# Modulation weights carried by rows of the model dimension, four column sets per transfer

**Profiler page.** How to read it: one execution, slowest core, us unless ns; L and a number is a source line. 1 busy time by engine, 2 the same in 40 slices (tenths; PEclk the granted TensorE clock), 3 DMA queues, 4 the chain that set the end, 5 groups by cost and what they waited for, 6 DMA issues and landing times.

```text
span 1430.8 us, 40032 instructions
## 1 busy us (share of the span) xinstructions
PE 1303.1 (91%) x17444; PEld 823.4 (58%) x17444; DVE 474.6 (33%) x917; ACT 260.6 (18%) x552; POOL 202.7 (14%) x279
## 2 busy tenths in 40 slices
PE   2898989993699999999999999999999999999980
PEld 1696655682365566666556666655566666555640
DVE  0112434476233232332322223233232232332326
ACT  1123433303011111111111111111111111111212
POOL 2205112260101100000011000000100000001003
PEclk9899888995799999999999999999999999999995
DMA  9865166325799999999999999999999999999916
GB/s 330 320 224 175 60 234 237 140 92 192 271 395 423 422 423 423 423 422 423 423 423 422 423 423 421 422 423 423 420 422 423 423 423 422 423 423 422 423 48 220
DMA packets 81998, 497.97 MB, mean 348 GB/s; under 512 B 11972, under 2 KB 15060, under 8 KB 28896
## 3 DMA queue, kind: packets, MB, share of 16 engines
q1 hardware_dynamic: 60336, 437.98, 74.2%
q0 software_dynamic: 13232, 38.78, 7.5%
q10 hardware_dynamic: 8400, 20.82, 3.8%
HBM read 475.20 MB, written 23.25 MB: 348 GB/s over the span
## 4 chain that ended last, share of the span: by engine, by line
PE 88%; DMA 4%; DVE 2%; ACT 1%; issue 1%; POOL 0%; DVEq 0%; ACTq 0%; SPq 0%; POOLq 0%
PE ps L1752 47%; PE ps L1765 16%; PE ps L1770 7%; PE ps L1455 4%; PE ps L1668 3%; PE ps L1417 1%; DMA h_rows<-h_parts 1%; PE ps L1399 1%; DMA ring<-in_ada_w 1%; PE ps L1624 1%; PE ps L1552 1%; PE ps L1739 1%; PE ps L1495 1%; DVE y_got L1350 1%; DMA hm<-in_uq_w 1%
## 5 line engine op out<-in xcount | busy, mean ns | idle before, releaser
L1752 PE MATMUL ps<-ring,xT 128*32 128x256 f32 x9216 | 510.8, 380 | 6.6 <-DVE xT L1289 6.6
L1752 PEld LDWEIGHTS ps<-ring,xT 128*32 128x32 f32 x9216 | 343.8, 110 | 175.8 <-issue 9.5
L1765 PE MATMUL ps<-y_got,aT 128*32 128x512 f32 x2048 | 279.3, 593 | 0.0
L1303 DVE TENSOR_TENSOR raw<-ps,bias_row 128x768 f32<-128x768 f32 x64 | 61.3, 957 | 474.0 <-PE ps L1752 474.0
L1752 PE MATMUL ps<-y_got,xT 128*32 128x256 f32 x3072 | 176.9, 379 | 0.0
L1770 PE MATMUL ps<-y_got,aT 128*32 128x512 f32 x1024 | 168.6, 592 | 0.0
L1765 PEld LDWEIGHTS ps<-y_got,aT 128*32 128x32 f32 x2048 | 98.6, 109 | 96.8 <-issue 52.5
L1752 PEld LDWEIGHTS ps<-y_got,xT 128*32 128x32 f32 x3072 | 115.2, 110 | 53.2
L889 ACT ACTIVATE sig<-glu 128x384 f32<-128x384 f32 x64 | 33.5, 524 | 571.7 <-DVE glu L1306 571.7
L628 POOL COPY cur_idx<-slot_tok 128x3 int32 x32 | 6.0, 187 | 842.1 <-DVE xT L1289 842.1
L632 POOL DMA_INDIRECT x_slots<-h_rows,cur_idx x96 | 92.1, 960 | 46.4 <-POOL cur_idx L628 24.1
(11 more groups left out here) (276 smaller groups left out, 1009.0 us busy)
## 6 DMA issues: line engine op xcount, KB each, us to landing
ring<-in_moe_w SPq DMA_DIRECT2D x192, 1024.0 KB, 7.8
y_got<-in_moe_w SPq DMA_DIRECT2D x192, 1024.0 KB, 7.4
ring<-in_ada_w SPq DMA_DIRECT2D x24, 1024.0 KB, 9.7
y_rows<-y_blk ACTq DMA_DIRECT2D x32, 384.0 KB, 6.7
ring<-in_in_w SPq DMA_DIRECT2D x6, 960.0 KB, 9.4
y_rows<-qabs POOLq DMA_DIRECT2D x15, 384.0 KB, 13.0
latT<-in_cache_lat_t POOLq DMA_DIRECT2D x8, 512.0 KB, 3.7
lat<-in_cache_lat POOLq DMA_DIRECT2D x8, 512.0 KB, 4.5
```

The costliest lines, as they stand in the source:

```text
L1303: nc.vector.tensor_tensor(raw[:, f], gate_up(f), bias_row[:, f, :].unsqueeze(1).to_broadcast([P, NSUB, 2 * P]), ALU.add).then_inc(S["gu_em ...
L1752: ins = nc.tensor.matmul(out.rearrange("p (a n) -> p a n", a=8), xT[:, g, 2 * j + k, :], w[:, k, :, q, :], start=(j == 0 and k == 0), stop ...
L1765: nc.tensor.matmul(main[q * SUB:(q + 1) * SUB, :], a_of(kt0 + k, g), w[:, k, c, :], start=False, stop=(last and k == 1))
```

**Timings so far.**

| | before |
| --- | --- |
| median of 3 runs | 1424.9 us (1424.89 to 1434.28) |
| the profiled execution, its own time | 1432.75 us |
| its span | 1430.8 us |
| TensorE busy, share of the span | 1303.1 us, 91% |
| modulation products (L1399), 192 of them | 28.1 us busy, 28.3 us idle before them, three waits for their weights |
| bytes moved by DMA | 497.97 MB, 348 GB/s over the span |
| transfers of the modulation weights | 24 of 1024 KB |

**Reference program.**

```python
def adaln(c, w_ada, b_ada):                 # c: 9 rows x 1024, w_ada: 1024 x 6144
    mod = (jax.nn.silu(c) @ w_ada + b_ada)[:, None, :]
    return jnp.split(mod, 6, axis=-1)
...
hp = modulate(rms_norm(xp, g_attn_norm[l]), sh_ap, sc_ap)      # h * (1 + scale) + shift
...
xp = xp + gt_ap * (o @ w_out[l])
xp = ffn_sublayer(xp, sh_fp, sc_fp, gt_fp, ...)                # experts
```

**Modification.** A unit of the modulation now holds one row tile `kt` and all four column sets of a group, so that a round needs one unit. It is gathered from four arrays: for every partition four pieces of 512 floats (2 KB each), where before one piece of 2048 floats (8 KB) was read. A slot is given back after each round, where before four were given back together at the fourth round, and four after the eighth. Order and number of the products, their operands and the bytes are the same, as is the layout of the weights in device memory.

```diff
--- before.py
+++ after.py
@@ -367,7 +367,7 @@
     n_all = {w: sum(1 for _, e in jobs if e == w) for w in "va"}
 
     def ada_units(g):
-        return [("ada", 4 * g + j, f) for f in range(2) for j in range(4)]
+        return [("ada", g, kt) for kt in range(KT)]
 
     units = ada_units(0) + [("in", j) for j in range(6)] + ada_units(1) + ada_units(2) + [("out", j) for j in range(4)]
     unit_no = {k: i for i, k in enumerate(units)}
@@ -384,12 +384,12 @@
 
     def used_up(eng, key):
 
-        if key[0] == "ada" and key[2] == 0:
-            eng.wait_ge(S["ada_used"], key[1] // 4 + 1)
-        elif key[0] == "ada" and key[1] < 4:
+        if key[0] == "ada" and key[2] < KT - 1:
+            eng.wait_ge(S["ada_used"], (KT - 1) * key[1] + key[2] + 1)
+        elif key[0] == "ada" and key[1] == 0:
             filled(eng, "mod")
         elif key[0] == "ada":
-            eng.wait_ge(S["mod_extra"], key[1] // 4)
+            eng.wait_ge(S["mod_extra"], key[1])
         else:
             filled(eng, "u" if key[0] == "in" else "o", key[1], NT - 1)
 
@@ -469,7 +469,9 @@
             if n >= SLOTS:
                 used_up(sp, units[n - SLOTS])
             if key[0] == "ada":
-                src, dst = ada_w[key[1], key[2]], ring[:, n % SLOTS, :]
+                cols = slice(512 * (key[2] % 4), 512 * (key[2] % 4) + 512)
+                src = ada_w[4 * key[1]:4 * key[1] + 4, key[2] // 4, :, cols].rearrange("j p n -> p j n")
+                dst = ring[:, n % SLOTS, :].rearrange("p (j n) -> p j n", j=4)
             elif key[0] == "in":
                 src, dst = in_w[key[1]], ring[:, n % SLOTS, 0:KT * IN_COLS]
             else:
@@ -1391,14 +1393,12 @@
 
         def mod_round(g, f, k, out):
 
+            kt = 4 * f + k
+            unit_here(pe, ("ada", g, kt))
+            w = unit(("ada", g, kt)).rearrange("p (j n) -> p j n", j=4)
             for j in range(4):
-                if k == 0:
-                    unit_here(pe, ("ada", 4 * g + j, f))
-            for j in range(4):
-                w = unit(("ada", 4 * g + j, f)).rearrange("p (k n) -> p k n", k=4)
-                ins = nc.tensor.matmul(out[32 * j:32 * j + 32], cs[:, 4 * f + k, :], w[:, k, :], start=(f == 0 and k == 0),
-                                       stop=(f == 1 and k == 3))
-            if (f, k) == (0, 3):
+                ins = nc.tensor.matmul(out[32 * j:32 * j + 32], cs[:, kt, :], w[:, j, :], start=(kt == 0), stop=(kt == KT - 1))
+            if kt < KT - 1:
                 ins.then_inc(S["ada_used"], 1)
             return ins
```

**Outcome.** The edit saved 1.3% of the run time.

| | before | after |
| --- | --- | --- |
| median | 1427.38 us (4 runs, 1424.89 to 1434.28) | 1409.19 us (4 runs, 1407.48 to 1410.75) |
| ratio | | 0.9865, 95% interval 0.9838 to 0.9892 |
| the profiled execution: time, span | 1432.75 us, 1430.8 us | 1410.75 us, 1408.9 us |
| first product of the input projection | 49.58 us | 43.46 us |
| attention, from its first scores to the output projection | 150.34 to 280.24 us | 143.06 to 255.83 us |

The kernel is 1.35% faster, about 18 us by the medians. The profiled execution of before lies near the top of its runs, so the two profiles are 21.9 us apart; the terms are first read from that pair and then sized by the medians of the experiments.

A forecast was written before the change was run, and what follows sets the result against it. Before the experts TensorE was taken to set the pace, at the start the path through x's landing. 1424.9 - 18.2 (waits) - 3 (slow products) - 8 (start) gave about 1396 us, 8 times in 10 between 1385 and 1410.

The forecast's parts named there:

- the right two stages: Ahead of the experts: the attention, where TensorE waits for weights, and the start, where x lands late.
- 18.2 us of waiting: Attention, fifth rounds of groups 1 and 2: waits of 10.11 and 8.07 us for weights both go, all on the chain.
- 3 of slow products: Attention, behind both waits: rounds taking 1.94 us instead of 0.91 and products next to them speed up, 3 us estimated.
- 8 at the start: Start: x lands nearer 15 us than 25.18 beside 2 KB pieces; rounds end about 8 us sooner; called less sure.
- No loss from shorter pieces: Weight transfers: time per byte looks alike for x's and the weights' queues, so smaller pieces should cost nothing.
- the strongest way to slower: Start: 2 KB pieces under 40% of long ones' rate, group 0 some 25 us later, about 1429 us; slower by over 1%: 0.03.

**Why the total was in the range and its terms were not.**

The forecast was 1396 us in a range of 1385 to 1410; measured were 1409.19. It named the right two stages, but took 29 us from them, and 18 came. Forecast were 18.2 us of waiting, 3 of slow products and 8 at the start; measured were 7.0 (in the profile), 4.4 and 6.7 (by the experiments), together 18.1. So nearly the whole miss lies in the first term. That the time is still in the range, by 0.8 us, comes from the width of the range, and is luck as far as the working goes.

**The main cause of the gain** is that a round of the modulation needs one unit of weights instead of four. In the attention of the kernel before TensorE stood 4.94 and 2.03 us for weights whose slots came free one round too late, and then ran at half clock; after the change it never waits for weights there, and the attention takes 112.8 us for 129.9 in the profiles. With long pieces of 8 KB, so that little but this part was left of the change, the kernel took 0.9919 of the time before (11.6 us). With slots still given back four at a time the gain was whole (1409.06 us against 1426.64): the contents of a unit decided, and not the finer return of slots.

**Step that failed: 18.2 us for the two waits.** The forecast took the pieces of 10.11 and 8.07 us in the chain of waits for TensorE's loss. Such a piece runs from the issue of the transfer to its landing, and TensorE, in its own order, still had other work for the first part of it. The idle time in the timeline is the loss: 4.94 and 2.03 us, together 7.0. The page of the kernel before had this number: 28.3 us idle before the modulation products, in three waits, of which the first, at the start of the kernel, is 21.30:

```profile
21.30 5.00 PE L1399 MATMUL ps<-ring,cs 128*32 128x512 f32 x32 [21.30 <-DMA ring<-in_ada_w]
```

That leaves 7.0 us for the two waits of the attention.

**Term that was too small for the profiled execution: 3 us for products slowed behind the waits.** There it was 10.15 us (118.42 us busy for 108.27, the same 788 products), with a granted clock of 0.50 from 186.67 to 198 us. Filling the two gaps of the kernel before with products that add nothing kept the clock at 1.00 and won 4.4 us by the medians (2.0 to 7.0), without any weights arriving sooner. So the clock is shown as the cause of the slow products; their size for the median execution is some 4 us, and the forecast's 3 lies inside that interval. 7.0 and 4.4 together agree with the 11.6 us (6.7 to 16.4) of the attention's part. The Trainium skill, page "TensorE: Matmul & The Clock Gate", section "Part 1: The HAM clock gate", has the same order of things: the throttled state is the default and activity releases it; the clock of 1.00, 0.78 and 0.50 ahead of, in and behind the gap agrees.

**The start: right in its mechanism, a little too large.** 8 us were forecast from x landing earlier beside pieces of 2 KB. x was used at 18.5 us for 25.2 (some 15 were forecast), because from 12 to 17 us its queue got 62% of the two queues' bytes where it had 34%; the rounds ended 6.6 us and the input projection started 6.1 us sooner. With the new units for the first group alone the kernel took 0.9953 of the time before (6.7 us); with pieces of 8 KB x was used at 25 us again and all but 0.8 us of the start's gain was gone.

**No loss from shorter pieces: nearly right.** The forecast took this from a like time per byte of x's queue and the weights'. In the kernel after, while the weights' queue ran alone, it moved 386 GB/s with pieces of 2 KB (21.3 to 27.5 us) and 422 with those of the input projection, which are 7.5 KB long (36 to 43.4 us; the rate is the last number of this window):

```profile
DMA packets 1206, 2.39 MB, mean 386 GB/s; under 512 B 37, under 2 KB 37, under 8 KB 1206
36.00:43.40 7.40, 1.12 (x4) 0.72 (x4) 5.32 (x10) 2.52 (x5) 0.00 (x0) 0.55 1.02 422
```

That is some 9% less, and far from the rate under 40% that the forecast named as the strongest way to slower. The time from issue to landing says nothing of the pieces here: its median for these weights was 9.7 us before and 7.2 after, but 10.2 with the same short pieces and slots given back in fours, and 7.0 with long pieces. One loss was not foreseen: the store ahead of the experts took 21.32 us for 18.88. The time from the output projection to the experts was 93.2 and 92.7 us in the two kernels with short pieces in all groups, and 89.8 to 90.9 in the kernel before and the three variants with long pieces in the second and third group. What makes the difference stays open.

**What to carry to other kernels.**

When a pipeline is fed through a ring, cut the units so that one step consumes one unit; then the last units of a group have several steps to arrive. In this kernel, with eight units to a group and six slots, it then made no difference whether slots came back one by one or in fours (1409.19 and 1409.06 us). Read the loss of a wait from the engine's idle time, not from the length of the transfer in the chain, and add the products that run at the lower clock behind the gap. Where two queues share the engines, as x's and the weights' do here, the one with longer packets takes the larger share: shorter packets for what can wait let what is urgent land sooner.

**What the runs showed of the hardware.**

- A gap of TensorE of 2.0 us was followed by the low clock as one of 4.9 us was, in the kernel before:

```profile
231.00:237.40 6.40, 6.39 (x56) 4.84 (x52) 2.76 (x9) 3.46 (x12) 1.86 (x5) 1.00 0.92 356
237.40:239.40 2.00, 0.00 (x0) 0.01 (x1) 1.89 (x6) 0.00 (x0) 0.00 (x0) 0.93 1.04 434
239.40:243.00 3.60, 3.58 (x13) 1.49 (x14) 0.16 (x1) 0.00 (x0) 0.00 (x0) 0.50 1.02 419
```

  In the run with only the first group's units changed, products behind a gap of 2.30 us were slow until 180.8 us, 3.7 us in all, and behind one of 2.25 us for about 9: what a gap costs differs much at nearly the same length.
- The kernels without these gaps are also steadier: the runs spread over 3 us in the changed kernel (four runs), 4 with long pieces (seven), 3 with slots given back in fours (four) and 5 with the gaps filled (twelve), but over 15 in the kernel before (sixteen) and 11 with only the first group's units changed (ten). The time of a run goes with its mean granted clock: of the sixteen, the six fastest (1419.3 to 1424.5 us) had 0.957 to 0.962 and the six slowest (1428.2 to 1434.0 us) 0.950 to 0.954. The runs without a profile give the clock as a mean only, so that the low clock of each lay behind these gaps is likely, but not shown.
+-------+
YOUR GOAL — Your task is to retype, exactly and only, the lines from the one with "of the hardware.**" through the final line above.

SOLUTION TO THIS PROBLEM —
**What the runs showed of the hardware.**

- A gap of TensorE of 2.0 us was followed by the low clock as one of 4.9 us was, in the kernel before:

```profile
231.00:237.40 6.40, 6.39 (x56) 4.84 (x52) 2.76 (x9) 3.46 (x12) 1.86 (x5) 1.00 0.92 356
237.40:239.40 2.00, 0.00 (x0) 0.01 (x1) 1.89 (x6) 0.00 (x0) 0.00 (x0) 0.93 1.04 434
239.40:243.00 3.60, 3.58 (x13) 1.49 (x14) 0.16 (x1) 0.00 (x0) 0.00 (x0) 0.50 1.02 419
```

  In the run with only the first group's units changed, products behind a gap of 2.30 us were slow until 180.8 us, 3.7 us in all, and behind one of 2.25 us for about 9: what a gap costs differs much at nearly the same length.
- The kernels without these gaps are also steadier: the runs spread over 3 us in the changed kernel (four runs), 4 with long pieces (seven), 3 with slots given back in fours (four) and 5 with the gaps filled (twelve), but over 15 in the kernel before (sixteen) and 11 with only the first group's units changed (ten). The time of a run goes with its mean granted clock: of the sixteen, the six fastest (1419.3 to 1424.5 us) had 0.957 to 0.962 and the six slowest (1428.2 to 1434.0 us) 0.950 to 0.954. The runs without a profile give the clock as a mean only, so that the low clock of each lay behind these gaps is likely, but not shown.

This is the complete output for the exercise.